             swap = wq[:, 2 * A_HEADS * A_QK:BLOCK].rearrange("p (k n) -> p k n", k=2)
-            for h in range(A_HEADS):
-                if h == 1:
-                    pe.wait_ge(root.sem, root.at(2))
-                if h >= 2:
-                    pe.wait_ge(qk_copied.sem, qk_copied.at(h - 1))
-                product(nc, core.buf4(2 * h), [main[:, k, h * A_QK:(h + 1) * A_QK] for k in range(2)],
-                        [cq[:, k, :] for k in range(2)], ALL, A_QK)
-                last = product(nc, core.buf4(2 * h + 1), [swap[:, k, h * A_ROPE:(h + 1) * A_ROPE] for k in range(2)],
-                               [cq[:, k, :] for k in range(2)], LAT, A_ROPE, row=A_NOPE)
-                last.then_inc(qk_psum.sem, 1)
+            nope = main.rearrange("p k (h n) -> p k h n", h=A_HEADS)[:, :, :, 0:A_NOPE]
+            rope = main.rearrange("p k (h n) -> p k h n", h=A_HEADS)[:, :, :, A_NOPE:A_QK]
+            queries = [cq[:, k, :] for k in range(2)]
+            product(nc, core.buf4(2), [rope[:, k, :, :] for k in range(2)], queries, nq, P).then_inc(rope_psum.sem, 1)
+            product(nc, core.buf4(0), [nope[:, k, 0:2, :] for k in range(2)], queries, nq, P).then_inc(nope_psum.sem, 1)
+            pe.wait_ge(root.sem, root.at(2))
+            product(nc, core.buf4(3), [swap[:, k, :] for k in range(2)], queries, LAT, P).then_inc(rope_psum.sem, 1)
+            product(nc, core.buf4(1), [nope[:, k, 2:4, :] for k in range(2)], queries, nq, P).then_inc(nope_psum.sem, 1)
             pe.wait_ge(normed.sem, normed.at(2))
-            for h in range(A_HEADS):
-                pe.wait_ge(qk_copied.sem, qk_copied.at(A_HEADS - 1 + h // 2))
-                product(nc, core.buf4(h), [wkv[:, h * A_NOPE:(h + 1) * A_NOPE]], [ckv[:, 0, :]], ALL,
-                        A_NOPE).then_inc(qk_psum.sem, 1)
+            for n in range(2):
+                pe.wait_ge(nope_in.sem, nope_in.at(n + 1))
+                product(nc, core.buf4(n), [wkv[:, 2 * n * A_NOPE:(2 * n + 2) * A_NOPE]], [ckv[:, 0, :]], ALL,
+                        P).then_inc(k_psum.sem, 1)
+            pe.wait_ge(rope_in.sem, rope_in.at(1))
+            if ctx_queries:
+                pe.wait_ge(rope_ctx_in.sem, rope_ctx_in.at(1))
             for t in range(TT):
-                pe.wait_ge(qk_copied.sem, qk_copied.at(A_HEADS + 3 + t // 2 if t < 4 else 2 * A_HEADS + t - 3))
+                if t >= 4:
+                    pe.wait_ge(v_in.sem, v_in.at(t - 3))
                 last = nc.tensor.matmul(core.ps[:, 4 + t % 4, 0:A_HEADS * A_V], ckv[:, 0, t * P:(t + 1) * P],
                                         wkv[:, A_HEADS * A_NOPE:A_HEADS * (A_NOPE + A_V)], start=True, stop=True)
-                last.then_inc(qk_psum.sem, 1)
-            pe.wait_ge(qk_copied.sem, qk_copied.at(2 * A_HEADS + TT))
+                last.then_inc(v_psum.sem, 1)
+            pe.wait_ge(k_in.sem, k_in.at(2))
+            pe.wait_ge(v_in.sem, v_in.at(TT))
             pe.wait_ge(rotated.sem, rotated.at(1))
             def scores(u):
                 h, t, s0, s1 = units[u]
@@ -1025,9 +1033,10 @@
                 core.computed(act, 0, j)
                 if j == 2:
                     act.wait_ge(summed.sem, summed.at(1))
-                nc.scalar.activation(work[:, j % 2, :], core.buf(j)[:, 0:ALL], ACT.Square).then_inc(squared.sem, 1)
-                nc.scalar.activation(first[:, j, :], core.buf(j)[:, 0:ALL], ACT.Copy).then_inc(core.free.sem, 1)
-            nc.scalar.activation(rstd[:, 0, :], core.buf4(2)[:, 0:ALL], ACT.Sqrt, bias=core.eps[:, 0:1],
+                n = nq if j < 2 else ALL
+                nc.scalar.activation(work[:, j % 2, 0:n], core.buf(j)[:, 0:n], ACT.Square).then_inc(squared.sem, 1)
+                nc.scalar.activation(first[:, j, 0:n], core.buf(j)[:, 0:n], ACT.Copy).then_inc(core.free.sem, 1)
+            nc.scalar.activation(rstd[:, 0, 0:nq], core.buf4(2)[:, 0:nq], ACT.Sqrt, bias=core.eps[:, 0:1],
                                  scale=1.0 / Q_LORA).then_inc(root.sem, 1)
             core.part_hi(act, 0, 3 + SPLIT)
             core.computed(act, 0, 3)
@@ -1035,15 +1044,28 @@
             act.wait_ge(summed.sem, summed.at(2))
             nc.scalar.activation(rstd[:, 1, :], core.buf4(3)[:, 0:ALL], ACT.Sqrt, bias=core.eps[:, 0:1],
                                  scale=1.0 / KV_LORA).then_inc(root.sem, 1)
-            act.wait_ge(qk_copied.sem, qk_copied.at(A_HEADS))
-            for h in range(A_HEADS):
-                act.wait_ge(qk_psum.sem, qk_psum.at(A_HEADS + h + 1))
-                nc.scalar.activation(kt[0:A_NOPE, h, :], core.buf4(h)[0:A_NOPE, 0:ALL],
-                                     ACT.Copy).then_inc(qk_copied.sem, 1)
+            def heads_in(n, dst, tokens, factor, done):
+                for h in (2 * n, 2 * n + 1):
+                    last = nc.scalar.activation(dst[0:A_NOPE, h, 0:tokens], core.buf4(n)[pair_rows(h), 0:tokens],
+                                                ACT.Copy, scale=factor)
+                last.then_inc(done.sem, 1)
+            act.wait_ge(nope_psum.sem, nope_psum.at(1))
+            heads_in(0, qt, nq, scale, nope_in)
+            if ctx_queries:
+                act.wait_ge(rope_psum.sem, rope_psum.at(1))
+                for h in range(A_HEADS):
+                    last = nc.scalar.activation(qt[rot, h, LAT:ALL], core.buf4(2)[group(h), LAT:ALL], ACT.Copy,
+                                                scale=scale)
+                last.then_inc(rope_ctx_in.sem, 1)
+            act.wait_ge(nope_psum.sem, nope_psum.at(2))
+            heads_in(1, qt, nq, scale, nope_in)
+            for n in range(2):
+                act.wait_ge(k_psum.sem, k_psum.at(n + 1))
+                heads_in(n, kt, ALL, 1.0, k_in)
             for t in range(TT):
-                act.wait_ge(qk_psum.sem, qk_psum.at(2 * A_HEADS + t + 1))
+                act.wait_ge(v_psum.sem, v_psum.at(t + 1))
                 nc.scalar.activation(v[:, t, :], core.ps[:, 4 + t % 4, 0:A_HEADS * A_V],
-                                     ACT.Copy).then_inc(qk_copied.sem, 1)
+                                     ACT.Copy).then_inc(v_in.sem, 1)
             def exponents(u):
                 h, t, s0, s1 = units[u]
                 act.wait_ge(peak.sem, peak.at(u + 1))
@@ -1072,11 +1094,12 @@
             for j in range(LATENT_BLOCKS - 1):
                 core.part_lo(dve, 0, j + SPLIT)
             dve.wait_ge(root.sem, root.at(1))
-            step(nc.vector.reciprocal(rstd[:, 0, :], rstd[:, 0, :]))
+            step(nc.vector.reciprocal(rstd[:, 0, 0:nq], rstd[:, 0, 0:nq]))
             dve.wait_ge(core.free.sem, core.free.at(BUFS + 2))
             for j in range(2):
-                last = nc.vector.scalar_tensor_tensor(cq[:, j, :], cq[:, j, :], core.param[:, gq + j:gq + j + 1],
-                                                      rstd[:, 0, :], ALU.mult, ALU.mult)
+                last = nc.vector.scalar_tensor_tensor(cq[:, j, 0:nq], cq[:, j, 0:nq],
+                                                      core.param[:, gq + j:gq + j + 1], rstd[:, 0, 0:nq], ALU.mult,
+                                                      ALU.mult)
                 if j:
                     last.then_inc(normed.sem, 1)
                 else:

--

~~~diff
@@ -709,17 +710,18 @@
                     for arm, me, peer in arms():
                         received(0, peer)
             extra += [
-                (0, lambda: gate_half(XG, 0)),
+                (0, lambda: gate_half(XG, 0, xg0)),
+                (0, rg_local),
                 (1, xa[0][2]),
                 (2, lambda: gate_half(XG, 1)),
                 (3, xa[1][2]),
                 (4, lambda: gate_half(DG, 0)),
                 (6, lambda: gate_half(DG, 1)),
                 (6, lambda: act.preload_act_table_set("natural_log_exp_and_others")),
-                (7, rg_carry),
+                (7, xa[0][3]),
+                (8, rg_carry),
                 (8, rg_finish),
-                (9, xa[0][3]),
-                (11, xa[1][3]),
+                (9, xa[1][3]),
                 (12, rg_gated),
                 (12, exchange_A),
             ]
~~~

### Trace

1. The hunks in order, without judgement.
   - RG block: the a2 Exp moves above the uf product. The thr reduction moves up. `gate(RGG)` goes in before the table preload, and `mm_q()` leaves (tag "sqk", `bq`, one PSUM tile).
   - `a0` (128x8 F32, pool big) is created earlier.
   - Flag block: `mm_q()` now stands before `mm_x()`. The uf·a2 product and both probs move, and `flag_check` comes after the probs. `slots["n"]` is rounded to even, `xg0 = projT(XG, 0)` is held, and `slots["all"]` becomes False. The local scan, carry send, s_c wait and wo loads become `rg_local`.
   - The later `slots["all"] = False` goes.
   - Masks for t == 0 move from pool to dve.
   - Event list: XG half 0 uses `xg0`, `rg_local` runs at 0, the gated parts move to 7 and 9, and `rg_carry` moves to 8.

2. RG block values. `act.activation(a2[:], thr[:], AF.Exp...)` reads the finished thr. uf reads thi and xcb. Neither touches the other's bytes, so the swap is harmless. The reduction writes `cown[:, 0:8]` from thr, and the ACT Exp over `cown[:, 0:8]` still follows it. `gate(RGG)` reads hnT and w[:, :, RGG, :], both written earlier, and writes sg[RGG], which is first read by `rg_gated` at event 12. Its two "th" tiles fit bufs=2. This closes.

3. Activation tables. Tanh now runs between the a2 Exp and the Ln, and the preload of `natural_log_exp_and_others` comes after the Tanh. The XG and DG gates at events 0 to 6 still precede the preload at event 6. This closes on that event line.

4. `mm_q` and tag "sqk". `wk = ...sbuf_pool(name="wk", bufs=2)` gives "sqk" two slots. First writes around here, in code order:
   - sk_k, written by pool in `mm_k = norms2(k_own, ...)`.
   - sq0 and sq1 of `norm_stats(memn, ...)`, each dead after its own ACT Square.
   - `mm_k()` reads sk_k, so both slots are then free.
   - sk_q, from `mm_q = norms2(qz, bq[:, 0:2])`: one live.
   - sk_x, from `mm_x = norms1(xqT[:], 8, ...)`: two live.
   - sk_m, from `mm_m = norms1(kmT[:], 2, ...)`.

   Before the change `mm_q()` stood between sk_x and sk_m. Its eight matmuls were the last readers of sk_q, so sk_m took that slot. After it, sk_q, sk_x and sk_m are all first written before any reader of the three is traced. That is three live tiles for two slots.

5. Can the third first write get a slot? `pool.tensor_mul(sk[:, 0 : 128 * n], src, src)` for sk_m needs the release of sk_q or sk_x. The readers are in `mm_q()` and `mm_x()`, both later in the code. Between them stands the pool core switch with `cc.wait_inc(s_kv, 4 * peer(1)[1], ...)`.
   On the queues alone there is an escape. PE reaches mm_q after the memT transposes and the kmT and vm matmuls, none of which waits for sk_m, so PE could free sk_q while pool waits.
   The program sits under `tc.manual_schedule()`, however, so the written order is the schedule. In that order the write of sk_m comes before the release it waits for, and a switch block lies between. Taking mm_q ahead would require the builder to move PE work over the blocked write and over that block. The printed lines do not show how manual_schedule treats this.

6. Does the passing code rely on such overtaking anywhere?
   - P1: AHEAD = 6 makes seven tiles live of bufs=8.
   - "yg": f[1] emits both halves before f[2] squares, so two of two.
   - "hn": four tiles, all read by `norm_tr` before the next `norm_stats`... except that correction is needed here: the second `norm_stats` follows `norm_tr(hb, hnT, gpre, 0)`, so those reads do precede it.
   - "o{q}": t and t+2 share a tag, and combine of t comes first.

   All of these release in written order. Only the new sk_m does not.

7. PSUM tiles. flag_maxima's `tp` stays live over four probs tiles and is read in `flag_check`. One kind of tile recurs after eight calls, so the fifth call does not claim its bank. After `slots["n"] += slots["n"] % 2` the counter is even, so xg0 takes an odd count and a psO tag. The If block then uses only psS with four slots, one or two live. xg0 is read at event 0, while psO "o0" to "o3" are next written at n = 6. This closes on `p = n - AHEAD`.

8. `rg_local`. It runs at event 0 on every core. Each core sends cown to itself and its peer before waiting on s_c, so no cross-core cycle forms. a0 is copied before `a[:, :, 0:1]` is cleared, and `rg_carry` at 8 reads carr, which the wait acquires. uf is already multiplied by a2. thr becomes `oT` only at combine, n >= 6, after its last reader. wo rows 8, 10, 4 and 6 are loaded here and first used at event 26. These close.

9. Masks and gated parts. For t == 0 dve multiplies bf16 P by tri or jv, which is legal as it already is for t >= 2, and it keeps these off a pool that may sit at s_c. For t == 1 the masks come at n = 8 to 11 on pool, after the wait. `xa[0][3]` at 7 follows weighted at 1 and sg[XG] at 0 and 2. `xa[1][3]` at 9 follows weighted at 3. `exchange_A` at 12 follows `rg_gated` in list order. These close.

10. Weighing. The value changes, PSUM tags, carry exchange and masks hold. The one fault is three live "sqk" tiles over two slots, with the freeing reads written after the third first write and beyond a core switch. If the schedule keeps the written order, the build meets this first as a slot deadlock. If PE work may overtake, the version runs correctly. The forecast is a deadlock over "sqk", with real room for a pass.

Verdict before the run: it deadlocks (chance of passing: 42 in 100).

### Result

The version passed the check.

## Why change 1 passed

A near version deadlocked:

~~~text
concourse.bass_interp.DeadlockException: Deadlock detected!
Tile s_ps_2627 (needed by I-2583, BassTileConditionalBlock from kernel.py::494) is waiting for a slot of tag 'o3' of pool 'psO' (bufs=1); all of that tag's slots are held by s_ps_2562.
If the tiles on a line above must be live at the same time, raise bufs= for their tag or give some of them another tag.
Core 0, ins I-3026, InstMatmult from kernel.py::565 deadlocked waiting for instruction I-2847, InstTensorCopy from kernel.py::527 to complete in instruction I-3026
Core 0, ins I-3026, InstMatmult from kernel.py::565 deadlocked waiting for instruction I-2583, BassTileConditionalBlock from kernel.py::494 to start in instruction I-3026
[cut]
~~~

# [Try it]
After reading the entries above, report the number of lines that include the string "later". Give no other text.

# [Response area]
2